_About this task_.
Your answer should repeat every line of the records below in which the word "Trainium" appears.

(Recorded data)
- Opening Delimiter -

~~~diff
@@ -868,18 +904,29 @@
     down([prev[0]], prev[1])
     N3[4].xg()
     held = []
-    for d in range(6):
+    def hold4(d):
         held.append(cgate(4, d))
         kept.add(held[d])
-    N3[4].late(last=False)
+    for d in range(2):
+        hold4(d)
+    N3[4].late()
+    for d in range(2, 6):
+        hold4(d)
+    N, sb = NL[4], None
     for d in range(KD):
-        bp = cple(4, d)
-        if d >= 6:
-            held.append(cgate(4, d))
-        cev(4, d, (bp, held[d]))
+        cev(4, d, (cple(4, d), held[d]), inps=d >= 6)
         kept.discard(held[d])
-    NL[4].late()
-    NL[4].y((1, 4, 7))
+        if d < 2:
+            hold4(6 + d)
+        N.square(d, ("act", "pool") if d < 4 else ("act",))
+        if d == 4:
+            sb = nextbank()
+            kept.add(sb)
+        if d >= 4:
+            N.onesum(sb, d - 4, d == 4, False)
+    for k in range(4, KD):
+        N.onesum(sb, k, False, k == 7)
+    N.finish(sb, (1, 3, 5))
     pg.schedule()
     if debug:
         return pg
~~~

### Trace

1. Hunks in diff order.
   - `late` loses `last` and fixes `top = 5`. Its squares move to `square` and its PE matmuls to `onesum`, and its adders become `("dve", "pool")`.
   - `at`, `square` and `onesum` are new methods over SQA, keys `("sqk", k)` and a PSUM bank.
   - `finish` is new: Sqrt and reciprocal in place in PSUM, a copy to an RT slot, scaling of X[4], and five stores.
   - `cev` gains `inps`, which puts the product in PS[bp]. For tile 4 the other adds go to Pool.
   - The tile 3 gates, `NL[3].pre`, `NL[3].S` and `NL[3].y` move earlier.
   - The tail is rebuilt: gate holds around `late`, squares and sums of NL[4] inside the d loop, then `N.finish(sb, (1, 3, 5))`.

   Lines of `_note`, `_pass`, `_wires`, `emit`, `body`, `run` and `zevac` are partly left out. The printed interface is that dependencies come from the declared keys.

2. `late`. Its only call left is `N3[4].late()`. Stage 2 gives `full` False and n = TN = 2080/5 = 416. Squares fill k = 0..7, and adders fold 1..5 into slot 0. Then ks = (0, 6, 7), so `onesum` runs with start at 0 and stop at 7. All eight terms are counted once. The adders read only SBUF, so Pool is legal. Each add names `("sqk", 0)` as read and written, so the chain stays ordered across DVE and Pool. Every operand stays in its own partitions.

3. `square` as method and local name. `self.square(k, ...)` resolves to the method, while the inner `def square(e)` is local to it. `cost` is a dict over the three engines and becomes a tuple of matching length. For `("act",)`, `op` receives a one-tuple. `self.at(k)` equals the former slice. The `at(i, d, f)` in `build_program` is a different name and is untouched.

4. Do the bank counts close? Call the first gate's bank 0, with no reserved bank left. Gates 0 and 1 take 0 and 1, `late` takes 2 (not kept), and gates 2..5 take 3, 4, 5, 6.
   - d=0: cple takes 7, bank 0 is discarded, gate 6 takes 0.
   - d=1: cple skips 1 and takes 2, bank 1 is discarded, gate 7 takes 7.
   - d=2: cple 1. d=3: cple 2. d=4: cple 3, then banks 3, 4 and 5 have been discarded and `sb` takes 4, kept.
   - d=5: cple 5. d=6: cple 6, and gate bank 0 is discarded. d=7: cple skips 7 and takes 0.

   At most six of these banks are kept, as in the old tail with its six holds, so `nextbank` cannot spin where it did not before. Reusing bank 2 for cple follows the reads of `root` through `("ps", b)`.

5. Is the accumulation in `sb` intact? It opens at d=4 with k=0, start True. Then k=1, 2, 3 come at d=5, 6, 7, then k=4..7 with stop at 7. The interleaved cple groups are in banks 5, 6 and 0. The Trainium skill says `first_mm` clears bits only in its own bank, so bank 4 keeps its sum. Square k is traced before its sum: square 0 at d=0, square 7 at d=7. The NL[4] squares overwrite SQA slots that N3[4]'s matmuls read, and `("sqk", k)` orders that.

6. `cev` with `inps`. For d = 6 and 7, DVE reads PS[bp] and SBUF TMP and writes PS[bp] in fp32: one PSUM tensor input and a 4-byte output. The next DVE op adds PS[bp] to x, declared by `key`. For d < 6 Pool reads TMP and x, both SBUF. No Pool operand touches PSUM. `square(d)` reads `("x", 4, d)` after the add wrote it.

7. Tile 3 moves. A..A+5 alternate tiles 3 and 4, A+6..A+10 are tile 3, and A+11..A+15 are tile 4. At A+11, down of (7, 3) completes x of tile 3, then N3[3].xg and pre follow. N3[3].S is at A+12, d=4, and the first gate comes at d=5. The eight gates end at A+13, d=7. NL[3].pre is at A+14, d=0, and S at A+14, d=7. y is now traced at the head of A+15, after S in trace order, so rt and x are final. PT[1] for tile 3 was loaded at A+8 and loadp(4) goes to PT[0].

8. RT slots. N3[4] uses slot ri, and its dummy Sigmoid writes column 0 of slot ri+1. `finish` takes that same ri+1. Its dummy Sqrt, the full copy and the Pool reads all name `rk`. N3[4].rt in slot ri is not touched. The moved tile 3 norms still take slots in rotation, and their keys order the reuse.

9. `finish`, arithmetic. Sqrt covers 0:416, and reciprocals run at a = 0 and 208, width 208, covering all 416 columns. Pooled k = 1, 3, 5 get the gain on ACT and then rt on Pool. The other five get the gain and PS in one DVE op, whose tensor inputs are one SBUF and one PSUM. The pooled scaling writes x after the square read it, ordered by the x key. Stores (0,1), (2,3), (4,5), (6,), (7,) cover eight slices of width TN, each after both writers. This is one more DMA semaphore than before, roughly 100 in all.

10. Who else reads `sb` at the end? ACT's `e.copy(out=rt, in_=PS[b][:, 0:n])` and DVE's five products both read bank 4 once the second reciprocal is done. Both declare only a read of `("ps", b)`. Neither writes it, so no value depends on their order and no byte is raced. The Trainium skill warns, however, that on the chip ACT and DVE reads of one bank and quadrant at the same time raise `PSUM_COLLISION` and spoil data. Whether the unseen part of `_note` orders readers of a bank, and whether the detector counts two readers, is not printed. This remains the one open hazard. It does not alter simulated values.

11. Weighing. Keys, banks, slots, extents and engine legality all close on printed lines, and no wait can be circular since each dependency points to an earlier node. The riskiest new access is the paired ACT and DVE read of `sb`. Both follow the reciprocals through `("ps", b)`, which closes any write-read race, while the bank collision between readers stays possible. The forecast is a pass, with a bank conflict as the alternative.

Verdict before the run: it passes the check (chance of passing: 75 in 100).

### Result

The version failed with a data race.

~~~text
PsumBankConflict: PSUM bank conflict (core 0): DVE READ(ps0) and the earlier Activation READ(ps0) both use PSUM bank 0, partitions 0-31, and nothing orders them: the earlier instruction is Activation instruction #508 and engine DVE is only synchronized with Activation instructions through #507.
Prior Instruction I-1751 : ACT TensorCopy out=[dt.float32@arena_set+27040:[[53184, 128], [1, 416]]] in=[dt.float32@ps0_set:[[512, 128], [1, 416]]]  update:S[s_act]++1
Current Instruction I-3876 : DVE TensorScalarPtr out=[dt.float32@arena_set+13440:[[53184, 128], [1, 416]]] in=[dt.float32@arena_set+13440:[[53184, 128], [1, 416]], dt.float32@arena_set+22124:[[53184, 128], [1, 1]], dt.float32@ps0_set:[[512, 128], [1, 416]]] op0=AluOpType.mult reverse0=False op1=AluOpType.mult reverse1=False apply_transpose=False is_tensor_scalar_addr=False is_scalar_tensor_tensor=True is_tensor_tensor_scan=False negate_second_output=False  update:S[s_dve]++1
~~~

- Closing Delimiter -

_Task output_.
5. Is the accumulation in `sb` intact? It opens at d=4 with k=0, start True. Then k=1, 2, 3 come at d=5, 6, 7, then k=4..7 with stop at 7. The interleaved cple groups are in banks 5, 6 and 0. The Trainium skill says `first_mm` clears bits only in its own bank, so bank 4 keeps its sum. Square k is traced before its sum: square 0 at d=0, square 7 at d=7. The NL[4] squares overwrite SQA slots that N3[4]'s matmuls read, and `("sqk", k)` orders that.
10. Who else reads `sb` at the end? ACT's `e.copy(out=rt, in_=PS[b][:, 0:n])` and DVE's five products both read bank 4 once the second reciprocal is done. Both declare only a read of `("ps", b)`. Neither writes it, so no value depends on their order and no byte is raced. The Trainium skill warns, however, that on the chip ACT and DVE reads of one bank and quadrant at the same time raise `PSUM_COLLISION` and spoil data. Whether the unseen part of `_note` orders readers of a bank, and whether the detector counts two readers, is not printed. This remains the one open hazard. It does not alter simulated values.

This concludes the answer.